* _What you need to do_
Copy each line of the records below that has "between" in it.

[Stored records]
****

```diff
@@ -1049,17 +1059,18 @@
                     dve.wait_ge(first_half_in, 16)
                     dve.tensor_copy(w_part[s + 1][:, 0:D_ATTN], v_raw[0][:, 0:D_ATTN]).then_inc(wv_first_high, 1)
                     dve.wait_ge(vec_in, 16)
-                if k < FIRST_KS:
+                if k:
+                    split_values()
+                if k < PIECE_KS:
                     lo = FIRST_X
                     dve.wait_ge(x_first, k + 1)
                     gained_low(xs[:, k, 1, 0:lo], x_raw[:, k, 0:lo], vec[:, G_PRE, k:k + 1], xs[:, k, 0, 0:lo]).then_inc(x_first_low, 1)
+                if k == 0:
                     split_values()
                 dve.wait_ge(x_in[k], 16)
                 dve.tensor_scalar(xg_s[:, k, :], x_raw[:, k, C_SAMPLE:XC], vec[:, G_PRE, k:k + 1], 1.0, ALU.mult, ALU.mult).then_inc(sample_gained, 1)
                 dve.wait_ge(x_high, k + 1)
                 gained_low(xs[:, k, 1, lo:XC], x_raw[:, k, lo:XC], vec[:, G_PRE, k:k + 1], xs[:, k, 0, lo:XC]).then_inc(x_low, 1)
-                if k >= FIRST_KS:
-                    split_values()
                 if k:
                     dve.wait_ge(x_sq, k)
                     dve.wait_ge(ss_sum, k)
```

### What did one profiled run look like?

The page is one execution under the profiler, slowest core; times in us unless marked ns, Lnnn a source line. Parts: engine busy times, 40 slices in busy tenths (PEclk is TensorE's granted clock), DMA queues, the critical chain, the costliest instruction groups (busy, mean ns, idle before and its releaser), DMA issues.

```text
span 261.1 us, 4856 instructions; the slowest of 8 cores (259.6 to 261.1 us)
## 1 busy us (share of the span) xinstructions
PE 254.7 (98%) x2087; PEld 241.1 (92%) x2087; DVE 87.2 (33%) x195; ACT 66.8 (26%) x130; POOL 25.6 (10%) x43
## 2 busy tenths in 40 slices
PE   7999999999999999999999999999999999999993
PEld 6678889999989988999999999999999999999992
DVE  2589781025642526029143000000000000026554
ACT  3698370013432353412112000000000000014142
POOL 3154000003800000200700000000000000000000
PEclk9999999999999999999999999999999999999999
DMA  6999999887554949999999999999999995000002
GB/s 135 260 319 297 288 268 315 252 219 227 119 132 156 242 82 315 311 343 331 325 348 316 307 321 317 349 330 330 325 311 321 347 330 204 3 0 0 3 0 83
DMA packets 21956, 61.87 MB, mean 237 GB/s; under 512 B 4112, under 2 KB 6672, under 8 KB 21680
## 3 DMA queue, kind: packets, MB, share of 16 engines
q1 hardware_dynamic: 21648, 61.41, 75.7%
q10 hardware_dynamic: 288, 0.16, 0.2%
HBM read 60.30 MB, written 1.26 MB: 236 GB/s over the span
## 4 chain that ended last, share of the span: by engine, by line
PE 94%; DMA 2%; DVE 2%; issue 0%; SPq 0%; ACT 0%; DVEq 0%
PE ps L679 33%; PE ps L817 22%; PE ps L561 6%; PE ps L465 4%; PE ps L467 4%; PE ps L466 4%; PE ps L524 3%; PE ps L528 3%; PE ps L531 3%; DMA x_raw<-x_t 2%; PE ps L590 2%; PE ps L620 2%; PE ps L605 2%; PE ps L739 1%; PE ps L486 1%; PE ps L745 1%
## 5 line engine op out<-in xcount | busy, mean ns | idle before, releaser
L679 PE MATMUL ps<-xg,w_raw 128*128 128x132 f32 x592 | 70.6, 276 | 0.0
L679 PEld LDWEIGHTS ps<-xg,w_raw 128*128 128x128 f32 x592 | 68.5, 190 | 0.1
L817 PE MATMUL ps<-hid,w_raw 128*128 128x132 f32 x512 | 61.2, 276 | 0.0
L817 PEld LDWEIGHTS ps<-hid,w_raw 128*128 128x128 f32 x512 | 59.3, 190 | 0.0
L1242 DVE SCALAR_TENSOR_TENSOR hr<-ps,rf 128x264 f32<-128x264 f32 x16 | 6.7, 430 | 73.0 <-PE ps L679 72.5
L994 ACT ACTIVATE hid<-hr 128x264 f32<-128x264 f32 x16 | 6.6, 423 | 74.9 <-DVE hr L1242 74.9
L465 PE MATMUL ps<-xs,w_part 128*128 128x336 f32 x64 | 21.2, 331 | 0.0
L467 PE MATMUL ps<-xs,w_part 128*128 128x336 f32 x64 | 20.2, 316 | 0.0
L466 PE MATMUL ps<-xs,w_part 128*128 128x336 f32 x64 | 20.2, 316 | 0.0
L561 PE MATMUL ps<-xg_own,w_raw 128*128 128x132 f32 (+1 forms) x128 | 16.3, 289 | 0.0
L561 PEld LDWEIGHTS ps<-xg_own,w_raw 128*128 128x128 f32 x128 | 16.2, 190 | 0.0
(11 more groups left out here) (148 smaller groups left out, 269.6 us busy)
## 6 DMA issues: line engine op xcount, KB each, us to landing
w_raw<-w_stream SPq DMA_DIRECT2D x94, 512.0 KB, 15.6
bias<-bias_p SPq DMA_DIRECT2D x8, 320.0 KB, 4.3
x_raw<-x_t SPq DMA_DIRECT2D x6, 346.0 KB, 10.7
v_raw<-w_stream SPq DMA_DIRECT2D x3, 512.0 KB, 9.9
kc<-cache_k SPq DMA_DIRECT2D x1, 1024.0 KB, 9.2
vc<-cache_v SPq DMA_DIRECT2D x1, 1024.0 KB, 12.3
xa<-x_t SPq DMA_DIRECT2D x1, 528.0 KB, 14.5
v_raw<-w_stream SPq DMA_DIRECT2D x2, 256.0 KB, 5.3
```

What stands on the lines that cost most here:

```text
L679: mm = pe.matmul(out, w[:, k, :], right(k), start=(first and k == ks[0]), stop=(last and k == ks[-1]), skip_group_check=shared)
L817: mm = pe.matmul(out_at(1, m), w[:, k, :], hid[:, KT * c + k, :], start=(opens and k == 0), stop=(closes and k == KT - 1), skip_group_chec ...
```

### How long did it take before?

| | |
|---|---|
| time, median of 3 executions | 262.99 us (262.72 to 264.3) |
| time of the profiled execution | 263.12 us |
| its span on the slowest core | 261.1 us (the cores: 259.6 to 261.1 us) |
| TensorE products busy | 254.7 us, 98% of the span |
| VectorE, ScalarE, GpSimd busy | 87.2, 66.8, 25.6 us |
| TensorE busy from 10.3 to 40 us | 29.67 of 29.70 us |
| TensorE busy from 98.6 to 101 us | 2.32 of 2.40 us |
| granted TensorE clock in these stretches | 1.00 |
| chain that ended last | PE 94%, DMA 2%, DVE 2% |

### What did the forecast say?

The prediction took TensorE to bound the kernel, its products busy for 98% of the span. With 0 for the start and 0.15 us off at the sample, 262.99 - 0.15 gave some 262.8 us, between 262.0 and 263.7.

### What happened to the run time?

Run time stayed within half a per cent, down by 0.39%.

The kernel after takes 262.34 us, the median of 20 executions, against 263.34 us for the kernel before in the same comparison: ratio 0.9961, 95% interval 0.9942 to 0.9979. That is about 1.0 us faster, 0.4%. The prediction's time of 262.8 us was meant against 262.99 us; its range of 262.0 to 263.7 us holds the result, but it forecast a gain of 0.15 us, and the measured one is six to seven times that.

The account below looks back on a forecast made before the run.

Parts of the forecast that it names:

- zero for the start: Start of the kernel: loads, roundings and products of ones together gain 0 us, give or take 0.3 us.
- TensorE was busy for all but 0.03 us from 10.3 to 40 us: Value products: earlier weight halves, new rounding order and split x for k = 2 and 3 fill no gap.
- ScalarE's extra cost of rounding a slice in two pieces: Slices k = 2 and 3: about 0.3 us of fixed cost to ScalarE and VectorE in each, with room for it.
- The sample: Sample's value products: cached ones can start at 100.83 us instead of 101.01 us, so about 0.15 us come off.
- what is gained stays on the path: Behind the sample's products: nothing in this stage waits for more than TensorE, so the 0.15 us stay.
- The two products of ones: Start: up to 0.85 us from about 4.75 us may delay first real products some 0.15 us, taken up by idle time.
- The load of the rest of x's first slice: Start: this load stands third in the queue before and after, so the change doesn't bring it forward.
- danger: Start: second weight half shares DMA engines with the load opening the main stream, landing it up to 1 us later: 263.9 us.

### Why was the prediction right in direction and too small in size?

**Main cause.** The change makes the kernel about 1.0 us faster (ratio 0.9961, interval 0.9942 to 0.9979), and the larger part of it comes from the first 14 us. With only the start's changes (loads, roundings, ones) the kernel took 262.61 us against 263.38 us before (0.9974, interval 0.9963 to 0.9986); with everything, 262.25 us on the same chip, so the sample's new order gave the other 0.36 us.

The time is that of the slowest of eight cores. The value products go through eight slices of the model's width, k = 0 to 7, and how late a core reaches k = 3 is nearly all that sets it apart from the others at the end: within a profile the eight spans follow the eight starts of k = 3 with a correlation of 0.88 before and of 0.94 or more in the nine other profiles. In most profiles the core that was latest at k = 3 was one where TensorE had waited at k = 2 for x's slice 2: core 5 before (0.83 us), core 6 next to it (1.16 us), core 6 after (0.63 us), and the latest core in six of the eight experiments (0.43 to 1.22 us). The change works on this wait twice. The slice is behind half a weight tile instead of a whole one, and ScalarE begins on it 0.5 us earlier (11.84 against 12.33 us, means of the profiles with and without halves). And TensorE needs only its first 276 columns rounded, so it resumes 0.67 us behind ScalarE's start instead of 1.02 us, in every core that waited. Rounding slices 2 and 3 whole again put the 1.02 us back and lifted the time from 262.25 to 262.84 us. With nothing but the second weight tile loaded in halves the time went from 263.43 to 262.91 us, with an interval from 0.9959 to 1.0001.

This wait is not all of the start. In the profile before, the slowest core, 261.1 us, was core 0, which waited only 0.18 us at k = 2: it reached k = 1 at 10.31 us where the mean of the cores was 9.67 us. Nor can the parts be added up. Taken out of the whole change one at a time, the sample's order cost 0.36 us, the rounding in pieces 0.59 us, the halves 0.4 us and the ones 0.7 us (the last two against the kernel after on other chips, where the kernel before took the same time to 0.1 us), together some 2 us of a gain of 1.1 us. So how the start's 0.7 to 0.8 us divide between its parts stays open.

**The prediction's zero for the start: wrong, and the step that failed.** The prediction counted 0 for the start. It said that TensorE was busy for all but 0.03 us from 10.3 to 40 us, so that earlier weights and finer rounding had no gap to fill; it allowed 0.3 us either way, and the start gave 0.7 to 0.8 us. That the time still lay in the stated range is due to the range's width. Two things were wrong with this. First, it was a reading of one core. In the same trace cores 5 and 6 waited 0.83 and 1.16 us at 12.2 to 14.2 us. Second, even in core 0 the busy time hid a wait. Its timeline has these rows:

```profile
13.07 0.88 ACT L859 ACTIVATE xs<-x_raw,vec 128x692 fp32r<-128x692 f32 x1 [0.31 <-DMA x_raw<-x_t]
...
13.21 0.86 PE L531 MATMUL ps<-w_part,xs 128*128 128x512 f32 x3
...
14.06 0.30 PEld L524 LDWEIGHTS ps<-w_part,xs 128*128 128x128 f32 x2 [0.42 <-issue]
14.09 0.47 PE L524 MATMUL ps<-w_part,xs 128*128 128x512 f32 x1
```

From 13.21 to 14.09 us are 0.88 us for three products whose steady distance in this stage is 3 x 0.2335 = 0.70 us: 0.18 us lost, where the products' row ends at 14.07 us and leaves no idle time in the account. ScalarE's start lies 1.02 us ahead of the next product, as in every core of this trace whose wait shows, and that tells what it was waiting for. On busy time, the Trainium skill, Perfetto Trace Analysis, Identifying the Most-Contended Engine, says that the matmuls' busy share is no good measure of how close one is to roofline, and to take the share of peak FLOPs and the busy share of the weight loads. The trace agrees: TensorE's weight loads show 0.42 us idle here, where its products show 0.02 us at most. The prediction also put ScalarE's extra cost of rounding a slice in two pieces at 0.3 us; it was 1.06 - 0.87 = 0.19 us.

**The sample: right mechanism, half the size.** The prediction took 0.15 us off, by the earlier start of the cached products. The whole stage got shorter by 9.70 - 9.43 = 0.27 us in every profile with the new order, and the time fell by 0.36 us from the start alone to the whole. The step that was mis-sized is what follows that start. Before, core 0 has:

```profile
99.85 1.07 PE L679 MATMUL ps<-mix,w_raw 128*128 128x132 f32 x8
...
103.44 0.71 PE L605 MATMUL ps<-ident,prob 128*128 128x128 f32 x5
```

****

* _Output below_
The prediction took TensorE to bound the kernel, its products busy for 98% of the span. With 0 for the start and 0.15 us off at the sample, 262.99 - 0.15 gave some 262.8 us, between 262.0 and 263.7.
This wait is not all of the start. In the profile before, the slowest core, 261.1 us, was core 0, which waited only 0.18 us at k = 2: it reached k = 1 at 10.31 us where the mean of the cores was 9.67 us. Nor can the parts be added up. Taken out of the whole change one at a time, the sample's order cost 0.36 us, the rounding in pieces 0.59 us, the halves 0.4 us and the ones 0.7 us (the last two against the kernel after on other chips, where the kernel before took the same time to 0.1 us), together some 2 us of a gain of 1.1 us. So how the start's 0.7 to 0.8 us divide between its parts stays open.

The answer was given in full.